## WHAT THE EXERCISE ASKS
Answer with the exact lines of the following material from the one containing "out[name] = jnp.asarray(drawn.astype(out[name].dtype))" through the one containing "- The tensor", both end lines included.

## DATA SUPPLIED
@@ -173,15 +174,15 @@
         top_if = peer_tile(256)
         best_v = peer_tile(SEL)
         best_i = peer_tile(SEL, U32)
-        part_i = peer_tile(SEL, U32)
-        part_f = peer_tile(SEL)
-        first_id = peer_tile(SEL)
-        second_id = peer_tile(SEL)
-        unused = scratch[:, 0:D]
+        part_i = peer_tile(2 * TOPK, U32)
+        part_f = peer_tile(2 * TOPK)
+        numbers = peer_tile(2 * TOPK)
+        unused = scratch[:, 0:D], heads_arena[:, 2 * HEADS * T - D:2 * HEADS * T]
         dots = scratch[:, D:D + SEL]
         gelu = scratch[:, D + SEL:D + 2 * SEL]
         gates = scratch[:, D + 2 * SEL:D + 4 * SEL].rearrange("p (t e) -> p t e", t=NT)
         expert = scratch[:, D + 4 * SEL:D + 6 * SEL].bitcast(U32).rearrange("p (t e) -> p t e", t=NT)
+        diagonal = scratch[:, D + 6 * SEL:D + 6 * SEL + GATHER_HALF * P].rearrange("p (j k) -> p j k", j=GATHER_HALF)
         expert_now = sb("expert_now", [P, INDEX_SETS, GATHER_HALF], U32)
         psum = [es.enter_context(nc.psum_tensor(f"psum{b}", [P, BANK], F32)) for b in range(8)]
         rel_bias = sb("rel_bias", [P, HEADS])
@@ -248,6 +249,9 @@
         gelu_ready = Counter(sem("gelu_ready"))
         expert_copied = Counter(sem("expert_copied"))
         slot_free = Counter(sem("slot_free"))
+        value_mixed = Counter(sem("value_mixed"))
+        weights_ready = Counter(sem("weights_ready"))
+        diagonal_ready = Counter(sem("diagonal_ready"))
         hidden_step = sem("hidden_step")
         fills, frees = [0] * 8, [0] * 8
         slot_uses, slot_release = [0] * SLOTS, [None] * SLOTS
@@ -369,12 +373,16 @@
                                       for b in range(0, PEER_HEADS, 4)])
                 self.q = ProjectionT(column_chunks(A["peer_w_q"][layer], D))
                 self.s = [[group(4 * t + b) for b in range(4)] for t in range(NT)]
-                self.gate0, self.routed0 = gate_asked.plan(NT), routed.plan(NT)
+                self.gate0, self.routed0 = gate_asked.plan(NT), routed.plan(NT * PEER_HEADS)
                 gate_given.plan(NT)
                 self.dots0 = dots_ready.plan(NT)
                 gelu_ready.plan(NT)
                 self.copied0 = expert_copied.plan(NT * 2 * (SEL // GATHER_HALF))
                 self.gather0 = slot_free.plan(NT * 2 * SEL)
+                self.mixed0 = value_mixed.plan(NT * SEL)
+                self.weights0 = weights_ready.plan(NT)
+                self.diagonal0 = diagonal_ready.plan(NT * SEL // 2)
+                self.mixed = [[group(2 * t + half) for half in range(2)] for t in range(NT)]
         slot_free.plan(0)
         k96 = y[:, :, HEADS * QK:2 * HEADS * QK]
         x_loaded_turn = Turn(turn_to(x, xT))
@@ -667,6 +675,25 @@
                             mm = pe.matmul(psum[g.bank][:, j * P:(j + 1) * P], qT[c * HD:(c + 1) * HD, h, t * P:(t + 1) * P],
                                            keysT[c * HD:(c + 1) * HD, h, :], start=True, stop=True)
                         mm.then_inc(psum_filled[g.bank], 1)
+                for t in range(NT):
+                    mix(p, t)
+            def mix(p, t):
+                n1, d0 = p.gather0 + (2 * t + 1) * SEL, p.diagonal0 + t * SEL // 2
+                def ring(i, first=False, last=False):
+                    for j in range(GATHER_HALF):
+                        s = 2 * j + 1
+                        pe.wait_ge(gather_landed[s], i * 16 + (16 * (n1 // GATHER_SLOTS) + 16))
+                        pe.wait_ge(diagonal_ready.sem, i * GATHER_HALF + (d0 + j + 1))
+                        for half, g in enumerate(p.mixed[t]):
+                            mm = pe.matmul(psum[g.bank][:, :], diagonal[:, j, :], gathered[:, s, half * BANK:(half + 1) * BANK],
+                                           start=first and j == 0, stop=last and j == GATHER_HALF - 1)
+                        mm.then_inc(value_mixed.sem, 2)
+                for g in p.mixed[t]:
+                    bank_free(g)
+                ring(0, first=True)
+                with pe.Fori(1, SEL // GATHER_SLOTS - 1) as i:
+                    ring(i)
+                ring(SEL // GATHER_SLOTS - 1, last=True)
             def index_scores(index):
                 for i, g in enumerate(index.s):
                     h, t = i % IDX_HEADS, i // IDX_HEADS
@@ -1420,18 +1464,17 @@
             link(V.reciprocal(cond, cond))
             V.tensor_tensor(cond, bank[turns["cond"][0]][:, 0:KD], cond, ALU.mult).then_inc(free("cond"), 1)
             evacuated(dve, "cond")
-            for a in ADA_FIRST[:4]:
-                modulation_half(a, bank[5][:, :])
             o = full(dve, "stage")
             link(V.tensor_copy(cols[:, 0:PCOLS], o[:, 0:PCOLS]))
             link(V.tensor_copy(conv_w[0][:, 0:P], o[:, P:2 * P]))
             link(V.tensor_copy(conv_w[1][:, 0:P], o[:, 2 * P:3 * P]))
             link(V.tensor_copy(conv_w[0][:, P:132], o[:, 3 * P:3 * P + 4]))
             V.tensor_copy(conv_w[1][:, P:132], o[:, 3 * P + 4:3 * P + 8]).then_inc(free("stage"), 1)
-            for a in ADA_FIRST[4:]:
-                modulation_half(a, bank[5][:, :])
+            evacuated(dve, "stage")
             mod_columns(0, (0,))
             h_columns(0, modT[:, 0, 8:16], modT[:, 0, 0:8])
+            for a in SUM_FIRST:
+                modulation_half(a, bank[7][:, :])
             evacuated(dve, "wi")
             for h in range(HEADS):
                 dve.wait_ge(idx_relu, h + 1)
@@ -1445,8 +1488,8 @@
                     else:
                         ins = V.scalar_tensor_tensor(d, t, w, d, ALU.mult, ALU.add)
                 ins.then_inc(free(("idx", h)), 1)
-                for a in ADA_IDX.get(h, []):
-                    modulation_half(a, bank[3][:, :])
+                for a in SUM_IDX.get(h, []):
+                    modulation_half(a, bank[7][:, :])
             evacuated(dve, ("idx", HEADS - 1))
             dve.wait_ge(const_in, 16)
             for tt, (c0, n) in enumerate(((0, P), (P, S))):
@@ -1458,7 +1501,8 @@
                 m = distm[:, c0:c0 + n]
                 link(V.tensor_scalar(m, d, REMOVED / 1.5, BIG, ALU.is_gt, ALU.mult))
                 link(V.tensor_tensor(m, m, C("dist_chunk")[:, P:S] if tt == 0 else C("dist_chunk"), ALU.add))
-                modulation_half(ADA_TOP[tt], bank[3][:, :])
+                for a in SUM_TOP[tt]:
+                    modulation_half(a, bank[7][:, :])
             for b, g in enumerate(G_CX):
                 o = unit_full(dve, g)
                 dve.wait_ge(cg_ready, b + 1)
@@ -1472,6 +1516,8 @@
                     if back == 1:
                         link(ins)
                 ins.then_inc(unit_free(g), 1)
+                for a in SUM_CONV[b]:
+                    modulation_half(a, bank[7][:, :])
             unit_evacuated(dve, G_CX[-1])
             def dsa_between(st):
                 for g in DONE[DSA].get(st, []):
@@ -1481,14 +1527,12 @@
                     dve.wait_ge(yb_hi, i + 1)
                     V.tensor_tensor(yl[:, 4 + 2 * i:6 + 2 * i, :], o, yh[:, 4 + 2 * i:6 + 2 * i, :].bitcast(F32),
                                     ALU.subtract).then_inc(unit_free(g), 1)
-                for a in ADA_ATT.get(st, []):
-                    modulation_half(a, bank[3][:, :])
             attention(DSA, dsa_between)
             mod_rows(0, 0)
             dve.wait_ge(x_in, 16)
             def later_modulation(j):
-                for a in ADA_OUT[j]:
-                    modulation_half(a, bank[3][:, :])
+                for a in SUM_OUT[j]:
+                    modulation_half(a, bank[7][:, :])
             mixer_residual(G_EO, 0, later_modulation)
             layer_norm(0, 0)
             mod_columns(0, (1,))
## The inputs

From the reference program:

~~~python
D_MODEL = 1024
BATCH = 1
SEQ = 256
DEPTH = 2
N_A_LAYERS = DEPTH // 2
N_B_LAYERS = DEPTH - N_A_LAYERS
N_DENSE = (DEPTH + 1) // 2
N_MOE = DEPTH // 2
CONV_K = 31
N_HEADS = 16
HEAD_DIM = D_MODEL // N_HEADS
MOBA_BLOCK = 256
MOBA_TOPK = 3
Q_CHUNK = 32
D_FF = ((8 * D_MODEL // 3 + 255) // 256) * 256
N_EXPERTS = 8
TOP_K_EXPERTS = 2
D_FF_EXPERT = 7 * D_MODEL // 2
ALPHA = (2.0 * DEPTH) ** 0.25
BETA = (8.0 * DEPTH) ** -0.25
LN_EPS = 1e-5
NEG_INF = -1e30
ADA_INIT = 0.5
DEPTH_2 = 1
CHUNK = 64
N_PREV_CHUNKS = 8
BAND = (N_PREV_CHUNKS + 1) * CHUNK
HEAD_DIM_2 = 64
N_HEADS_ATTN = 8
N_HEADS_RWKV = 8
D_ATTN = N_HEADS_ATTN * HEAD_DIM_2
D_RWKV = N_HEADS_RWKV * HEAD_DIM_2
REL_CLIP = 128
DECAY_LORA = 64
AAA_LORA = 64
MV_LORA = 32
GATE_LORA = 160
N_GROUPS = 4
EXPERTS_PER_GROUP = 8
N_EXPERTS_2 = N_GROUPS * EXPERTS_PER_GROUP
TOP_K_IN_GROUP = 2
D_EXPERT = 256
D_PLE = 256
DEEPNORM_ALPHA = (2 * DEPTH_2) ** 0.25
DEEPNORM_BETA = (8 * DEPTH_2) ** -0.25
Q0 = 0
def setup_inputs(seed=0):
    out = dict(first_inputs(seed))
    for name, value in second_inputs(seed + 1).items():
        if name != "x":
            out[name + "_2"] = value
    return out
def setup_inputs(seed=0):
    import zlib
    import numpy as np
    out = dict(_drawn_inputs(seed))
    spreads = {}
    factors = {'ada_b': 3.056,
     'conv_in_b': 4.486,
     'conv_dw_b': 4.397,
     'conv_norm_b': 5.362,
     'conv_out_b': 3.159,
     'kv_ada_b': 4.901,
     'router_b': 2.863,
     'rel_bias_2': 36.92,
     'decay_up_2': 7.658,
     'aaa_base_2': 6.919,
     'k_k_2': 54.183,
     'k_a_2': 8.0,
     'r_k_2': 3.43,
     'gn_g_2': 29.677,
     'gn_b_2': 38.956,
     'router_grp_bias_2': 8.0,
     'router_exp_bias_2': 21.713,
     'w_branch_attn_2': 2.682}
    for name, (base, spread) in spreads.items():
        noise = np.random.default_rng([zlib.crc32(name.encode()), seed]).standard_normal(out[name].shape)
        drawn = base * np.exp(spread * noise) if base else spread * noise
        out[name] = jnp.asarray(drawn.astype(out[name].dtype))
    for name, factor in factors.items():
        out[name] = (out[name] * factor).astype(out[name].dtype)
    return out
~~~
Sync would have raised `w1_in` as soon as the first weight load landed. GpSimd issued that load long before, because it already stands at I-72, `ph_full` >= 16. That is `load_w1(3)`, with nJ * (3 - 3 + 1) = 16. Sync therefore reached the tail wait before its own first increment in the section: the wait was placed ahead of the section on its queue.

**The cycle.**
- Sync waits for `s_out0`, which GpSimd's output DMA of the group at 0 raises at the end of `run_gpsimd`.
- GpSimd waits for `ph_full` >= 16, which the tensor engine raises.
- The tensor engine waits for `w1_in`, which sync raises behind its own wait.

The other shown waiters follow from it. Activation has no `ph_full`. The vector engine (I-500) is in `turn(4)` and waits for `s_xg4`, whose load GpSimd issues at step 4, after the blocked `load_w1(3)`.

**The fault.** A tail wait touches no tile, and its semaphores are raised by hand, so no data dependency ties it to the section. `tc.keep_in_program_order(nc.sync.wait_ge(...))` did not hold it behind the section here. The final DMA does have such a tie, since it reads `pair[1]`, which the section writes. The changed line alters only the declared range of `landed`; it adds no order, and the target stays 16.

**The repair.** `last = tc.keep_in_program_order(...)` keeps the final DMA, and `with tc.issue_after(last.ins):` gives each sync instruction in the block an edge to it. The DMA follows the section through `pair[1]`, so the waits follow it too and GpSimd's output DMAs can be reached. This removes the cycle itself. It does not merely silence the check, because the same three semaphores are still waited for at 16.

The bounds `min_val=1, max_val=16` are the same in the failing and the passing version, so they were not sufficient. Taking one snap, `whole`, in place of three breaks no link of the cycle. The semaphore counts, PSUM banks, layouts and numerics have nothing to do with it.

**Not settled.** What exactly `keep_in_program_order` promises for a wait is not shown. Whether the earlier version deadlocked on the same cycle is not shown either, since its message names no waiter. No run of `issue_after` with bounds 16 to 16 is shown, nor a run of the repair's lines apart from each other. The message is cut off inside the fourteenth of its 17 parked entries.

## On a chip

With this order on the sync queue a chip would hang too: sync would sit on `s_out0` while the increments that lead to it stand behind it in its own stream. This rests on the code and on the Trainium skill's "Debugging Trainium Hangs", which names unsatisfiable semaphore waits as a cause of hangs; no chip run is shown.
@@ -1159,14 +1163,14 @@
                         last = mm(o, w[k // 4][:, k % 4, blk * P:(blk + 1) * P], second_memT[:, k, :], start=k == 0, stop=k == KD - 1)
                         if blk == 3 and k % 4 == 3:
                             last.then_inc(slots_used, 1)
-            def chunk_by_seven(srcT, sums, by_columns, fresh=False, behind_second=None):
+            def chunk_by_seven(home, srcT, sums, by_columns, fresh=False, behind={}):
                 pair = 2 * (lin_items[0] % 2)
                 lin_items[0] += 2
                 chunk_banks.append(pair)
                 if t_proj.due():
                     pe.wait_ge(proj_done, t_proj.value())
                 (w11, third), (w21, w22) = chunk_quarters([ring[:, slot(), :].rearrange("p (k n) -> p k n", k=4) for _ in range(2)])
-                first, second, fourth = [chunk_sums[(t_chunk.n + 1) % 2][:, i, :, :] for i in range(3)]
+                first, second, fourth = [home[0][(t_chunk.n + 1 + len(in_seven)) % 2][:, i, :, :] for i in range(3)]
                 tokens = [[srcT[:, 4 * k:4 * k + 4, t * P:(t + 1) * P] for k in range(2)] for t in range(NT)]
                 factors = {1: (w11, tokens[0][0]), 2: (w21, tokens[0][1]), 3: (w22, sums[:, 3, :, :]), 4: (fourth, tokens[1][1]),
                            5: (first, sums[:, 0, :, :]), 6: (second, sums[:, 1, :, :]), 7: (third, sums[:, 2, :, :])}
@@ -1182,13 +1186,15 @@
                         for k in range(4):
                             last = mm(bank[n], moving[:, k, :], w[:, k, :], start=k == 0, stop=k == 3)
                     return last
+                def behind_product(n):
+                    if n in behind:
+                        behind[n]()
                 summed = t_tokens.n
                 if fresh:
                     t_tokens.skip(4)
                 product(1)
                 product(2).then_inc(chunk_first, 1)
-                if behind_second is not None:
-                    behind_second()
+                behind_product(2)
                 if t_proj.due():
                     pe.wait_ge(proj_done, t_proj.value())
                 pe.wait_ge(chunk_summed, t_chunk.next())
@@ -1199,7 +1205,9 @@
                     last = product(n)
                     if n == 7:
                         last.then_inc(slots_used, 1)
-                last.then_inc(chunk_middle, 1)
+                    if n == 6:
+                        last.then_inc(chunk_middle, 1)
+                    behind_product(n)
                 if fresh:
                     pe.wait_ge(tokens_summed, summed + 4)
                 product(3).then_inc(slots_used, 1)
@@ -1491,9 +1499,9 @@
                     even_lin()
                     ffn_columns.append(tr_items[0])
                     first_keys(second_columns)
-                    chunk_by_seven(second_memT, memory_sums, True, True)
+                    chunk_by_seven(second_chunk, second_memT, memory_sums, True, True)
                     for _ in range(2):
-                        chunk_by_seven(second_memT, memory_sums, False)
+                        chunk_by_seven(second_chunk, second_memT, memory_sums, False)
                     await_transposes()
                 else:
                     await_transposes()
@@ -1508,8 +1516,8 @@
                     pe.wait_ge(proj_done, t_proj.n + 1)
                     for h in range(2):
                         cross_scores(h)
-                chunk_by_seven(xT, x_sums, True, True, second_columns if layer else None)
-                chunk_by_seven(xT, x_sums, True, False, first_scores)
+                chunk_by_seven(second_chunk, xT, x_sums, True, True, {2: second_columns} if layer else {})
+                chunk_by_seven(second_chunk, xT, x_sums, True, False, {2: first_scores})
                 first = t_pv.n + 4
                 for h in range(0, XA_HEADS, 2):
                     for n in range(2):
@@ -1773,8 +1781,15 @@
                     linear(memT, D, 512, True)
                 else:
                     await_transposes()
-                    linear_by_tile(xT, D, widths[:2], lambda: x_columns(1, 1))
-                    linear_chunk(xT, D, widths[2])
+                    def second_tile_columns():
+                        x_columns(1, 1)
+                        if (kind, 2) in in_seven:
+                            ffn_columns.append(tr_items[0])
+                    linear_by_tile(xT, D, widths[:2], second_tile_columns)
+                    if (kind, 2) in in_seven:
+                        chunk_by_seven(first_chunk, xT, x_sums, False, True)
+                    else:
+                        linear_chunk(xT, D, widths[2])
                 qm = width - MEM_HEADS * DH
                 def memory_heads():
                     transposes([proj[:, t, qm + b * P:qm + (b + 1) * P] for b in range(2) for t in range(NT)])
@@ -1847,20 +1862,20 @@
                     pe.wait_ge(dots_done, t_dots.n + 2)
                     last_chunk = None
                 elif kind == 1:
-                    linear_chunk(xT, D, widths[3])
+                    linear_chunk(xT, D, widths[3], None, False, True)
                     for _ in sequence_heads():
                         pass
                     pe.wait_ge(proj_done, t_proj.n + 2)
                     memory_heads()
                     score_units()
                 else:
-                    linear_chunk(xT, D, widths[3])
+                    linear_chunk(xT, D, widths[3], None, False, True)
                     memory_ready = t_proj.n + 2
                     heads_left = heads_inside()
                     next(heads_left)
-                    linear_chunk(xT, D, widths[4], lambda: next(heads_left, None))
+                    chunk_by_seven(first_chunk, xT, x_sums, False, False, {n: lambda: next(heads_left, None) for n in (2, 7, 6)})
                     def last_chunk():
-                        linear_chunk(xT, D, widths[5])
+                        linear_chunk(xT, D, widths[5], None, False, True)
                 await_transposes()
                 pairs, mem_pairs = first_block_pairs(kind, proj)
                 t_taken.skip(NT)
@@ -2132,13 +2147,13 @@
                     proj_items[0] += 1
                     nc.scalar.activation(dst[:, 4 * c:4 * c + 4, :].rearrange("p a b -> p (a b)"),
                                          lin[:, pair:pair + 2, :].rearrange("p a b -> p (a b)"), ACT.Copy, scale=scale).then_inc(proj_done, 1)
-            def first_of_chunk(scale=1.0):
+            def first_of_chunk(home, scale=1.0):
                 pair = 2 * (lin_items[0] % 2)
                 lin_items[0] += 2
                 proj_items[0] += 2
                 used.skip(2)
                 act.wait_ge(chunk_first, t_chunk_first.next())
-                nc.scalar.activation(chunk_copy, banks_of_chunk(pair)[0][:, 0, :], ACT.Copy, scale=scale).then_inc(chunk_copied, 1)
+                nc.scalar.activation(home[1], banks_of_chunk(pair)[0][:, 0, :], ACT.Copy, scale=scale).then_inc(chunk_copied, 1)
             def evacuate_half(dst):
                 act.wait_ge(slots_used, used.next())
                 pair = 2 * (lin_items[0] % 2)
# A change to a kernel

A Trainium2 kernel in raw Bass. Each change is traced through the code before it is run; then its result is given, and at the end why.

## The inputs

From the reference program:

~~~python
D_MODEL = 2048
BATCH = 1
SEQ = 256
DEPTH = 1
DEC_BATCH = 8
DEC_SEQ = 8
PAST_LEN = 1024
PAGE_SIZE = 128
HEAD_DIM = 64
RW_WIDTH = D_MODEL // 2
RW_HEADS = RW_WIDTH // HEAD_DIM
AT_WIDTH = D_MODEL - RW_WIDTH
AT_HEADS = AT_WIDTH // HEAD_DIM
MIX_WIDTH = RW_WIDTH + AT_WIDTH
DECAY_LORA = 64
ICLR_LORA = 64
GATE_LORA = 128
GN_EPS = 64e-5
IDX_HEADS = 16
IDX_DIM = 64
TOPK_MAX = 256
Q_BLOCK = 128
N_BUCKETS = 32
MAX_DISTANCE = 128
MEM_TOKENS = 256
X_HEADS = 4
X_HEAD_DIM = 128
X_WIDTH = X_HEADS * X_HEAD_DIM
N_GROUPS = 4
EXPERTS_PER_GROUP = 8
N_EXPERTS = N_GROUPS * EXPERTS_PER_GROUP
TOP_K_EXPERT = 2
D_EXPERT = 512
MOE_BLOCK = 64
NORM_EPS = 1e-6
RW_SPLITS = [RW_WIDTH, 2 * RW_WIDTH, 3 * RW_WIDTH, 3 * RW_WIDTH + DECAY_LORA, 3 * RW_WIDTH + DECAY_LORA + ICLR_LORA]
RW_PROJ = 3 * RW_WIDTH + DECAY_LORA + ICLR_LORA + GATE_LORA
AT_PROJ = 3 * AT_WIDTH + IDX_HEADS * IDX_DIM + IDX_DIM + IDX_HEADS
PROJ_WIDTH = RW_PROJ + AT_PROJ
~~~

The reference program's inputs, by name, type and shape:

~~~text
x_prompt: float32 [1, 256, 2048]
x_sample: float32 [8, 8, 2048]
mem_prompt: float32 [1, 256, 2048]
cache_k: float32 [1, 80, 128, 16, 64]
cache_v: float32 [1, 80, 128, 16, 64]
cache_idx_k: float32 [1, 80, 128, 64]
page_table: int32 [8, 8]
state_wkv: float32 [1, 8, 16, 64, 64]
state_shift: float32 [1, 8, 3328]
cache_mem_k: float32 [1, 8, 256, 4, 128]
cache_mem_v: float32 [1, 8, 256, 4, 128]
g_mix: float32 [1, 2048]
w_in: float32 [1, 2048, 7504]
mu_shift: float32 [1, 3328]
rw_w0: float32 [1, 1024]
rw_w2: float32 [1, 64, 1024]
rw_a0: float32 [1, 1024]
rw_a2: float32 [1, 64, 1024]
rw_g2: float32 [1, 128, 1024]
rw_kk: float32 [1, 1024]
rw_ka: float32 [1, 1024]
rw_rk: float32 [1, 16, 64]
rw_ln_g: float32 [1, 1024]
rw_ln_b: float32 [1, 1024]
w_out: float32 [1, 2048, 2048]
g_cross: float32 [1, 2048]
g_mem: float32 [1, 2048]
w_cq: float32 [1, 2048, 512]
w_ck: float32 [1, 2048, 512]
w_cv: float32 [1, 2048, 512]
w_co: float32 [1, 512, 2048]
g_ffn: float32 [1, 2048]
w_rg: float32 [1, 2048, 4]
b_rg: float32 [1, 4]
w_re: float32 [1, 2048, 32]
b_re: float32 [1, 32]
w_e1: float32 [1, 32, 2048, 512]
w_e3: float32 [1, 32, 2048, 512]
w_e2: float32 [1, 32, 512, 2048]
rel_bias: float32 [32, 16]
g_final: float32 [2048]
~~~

## EXERCISE ANSWER
        out[name] = jnp.asarray(drawn.astype(out[name].dtype))
    for name, factor in factors.items():
        out[name] = (out[name] * factor).astype(out[name].dtype)
    return out
~~~
Sync would have raised `w1_in` as soon as the first weight load landed. GpSimd issued that load long before, because it already stands at I-72, `ph_full` >= 16. That is `load_w1(3)`, with nJ * (3 - 3 + 1) = 16. Sync therefore reached the tail wait before its own first increment in the section: the wait was placed ahead of the section on its queue.

**The cycle.**
- Sync waits for `s_out0`, which GpSimd's output DMA of the group at 0 raises at the end of `run_gpsimd`.
- GpSimd waits for `ph_full` >= 16, which the tensor engine raises.
- The tensor engine waits for `w1_in`, which sync raises behind its own wait.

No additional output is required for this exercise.